Assignment: In the records that follow, find the line with "low is done."; from there, retype every line exactly through the line with "8. First trip", which also belongs to the answer.

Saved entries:
======

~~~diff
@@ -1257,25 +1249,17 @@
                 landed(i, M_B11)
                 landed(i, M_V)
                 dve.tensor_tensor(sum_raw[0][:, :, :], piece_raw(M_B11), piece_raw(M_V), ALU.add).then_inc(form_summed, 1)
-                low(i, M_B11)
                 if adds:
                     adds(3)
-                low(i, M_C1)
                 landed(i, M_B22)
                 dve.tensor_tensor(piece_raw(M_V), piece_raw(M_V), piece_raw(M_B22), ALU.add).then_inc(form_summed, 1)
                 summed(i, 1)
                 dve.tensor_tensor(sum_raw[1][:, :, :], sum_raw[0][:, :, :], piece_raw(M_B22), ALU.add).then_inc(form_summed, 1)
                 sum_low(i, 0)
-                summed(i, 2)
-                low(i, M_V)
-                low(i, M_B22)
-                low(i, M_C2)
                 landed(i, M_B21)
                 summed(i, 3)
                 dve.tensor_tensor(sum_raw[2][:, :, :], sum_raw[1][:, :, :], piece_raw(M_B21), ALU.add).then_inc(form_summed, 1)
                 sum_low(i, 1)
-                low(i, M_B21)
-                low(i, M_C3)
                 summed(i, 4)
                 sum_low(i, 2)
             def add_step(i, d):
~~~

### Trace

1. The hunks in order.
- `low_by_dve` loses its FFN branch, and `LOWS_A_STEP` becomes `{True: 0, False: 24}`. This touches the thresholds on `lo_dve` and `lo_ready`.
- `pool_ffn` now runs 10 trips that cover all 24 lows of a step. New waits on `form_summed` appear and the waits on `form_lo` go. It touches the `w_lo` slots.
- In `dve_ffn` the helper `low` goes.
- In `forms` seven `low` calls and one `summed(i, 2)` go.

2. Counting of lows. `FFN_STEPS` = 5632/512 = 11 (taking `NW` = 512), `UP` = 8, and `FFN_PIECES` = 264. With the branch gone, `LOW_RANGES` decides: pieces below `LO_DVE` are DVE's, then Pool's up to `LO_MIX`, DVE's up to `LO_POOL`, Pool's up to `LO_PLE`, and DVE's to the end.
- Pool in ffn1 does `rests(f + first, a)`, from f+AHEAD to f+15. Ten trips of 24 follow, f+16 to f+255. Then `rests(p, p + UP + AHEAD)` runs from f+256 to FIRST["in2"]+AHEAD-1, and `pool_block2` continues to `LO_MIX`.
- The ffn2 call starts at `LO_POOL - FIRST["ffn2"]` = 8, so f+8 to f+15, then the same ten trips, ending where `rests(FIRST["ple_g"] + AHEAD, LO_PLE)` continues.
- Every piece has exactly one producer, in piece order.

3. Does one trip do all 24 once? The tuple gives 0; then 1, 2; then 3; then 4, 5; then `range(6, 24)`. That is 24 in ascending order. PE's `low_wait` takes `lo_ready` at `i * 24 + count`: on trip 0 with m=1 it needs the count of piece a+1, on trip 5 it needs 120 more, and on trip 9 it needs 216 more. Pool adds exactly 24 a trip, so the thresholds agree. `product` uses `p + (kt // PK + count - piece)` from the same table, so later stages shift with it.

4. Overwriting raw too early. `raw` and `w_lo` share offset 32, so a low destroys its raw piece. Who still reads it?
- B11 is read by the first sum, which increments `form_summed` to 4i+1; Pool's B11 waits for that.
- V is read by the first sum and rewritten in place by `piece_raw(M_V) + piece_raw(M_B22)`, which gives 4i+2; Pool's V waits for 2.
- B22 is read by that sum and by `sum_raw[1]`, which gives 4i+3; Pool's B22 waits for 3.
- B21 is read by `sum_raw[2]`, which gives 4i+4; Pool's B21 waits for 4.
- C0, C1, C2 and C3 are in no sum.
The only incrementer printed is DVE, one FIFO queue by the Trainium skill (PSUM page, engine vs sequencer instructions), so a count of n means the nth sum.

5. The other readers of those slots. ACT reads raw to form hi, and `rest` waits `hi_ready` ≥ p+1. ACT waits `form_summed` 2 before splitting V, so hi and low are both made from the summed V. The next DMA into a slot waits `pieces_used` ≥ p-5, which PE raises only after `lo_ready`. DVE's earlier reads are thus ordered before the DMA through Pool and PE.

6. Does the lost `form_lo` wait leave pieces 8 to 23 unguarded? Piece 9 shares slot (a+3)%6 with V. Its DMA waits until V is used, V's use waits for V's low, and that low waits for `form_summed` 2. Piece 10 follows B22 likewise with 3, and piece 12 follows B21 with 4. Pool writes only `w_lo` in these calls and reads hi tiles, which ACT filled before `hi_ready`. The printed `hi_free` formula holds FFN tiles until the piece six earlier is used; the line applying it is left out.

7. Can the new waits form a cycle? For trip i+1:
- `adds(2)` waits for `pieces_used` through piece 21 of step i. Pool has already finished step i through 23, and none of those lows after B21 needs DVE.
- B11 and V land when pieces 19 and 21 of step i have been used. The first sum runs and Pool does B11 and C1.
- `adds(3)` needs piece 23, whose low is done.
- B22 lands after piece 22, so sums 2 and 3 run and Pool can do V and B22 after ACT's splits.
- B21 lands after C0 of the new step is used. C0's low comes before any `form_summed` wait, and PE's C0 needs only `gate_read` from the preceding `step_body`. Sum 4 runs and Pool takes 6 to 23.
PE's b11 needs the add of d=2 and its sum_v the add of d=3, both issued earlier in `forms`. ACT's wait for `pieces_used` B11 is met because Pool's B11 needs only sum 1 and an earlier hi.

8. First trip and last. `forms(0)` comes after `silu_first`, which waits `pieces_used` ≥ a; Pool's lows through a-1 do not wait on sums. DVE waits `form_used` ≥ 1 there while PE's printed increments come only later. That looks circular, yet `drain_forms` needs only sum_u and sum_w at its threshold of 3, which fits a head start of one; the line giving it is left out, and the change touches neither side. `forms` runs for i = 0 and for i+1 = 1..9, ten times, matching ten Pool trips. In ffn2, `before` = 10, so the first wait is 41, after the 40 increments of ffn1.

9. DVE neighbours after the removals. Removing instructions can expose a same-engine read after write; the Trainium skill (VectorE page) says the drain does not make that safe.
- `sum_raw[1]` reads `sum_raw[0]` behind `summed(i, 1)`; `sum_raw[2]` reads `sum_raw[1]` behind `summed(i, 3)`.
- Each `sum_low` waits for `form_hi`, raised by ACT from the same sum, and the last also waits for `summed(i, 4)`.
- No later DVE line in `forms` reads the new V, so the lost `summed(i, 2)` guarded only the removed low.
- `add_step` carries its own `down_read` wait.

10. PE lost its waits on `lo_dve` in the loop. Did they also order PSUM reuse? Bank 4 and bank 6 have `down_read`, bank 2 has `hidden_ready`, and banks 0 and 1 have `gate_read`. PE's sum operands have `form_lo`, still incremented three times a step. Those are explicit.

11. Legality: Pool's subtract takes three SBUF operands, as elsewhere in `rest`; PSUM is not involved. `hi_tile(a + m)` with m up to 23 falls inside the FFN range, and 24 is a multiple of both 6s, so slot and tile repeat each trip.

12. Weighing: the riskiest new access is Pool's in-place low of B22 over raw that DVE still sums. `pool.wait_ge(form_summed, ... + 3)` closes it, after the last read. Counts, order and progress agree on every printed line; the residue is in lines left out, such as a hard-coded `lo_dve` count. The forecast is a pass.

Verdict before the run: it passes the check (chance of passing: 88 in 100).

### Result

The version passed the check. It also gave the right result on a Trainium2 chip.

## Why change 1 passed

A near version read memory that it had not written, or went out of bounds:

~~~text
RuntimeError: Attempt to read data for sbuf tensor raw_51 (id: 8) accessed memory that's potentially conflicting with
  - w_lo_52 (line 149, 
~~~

======

Solution below:
- `adds(3)` needs piece 23, whose low is done.
- B22 lands after piece 22, so sums 2 and 3 run and Pool can do V and B22 after ACT's splits.
- B21 lands after C0 of the new step is used. C0's low comes before any `form_summed` wait, and PE's C0 needs only `gate_read` from the preceding `step_body`. Sum 4 runs and Pool takes 6 to 23.
PE's b11 needs the add of d=2 and its sum_v the add of d=3, both issued earlier in `forms`. ACT's wait for `pieces_used` B11 is met because Pool's B11 needs only sum 1 and an earlier hi.

8. First trip and last. `forms(0)` comes after `silu_first`, which waits `pieces_used` ≥ a; Pool's lows through a-1 do not wait on sums. DVE waits `form_used` ≥ 1 there while PE's printed increments come only later. That looks circular, yet `drain_forms` needs only sum_u and sum_w at its threshold of 3, which fits a head start of one; the line giving it is left out, and the change touches neither side. `forms` runs for i = 0 and for i+1 = 1..9, ten times, matching ten Pool trips. In ffn2, `before` = 10, so the first wait is 41, after the 40 increments of ffn1.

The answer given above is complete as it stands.